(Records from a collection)

┌──

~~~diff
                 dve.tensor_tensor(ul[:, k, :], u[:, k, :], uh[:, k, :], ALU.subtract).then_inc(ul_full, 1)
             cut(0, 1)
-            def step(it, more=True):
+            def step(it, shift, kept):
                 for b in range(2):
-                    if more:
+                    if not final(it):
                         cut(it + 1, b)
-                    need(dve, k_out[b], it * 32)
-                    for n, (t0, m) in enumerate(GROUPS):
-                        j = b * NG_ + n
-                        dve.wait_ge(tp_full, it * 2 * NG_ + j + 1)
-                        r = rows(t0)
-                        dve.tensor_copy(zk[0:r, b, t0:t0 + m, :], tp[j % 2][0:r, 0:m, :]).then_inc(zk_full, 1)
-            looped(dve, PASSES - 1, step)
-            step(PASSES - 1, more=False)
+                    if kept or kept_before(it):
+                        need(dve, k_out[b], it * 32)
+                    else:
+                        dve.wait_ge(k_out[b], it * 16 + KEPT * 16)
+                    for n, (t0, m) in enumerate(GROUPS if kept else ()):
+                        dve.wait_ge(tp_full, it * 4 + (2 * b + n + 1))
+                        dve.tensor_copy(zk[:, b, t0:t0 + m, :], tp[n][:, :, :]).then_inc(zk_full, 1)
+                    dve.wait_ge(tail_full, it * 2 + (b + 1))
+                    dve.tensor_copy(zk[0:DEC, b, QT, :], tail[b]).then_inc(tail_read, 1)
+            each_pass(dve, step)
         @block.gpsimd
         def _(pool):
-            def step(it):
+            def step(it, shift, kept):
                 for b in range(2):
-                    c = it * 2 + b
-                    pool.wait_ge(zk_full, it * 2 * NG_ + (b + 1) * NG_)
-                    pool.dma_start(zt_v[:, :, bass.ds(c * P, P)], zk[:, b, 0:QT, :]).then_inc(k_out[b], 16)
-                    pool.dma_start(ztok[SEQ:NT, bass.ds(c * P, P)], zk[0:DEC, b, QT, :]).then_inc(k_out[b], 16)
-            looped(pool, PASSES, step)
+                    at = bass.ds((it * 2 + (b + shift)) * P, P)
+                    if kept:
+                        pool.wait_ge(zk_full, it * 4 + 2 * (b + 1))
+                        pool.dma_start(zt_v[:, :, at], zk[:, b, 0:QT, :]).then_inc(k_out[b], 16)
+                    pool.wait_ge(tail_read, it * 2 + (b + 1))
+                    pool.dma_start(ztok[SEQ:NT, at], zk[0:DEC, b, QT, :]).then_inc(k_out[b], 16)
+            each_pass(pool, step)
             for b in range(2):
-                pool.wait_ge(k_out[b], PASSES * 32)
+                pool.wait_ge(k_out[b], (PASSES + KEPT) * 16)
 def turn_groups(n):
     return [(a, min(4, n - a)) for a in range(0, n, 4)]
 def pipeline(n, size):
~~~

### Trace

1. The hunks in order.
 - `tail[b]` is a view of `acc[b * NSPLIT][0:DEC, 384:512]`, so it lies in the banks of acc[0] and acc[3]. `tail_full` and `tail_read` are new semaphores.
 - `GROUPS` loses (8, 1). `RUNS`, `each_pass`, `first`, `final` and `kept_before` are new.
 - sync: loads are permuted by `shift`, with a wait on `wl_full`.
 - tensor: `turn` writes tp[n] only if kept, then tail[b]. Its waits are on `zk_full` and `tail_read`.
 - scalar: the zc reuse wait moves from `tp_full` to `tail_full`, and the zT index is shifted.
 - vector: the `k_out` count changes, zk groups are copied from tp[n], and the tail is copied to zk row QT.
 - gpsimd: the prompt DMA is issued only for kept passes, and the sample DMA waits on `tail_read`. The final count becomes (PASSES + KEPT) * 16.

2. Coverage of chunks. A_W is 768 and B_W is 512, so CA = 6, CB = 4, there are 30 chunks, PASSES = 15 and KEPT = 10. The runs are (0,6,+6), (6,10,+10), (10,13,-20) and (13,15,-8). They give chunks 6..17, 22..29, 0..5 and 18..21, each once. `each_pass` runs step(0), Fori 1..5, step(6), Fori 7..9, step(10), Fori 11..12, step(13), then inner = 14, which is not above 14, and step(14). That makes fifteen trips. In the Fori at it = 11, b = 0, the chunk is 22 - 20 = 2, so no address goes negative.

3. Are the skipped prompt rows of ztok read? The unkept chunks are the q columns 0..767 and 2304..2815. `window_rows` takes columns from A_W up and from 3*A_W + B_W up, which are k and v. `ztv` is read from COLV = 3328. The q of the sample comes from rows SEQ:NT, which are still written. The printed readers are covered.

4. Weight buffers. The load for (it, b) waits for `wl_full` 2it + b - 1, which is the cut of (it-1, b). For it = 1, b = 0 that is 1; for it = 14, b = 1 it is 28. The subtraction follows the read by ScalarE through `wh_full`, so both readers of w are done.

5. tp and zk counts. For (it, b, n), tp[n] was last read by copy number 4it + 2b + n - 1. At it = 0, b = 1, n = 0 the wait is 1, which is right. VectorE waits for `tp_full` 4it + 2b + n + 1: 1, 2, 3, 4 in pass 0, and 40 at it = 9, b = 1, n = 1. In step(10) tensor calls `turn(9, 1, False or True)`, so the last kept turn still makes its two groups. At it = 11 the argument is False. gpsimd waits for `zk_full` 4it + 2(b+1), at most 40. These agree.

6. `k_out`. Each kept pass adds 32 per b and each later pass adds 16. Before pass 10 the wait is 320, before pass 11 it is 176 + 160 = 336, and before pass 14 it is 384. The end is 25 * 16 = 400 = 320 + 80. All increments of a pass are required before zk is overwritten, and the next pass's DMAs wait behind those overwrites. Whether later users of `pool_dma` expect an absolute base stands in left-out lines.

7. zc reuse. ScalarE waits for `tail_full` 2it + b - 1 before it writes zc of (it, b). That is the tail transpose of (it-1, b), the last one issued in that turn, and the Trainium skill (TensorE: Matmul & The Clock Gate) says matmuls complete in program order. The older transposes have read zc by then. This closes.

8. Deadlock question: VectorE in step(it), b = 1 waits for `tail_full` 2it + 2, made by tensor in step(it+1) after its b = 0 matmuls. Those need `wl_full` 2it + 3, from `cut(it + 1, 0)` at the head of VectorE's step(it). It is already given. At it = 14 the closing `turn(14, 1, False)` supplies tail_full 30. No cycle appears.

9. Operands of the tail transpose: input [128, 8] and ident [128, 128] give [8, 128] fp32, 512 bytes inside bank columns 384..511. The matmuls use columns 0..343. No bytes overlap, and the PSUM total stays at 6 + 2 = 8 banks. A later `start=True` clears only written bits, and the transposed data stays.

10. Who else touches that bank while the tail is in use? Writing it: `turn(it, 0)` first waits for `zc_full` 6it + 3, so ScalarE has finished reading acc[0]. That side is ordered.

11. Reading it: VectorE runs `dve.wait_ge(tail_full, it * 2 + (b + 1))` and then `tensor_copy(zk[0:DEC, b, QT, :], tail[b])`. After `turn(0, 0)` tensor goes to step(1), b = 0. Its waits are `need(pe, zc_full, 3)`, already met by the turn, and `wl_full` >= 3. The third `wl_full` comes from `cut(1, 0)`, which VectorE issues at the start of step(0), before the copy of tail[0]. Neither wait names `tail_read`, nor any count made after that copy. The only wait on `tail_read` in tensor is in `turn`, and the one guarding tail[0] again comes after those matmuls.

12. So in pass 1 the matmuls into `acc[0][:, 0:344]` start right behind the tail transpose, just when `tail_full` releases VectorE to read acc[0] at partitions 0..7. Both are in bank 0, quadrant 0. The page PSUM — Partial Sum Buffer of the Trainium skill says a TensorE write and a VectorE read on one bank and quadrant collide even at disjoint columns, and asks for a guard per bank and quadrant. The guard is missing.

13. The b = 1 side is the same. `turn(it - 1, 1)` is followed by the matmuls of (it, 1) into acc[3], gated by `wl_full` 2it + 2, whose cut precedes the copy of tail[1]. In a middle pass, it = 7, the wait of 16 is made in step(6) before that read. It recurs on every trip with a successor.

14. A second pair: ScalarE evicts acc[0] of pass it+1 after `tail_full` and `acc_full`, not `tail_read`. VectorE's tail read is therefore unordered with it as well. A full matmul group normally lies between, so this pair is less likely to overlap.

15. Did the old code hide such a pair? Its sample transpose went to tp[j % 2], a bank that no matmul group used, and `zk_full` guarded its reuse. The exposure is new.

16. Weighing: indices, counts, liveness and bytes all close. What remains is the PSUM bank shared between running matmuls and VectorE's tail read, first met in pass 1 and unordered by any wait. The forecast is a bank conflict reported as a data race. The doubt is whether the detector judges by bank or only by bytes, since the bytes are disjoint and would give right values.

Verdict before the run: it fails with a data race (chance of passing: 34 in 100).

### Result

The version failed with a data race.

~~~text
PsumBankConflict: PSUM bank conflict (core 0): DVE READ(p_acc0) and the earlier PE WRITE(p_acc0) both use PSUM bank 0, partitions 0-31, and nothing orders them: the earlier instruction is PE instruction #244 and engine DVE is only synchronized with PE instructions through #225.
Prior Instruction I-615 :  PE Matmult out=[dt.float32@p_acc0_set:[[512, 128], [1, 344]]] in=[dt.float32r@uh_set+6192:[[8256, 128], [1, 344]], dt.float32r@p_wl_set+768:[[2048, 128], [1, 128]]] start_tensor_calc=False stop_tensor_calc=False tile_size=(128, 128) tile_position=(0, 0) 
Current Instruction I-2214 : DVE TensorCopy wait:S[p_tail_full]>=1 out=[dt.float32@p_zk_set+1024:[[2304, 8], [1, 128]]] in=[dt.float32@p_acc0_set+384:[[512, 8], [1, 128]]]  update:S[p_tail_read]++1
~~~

└──

(What the task asks): Exactly the lines from the one containing "Current Instruction I-2214" through the end of the records above are to be printed, and no others.

(Expected answer):
Current Instruction I-2214 : DVE TensorCopy wait:S[p_tail_full]>=1 out=[dt.float32@p_zk_set+1024:[[2304, 8], [1, 128]]] in=[dt.float32@p_acc0_set+384:[[512, 8], [1, 128]]]  update:S[p_tail_read]++1
~~~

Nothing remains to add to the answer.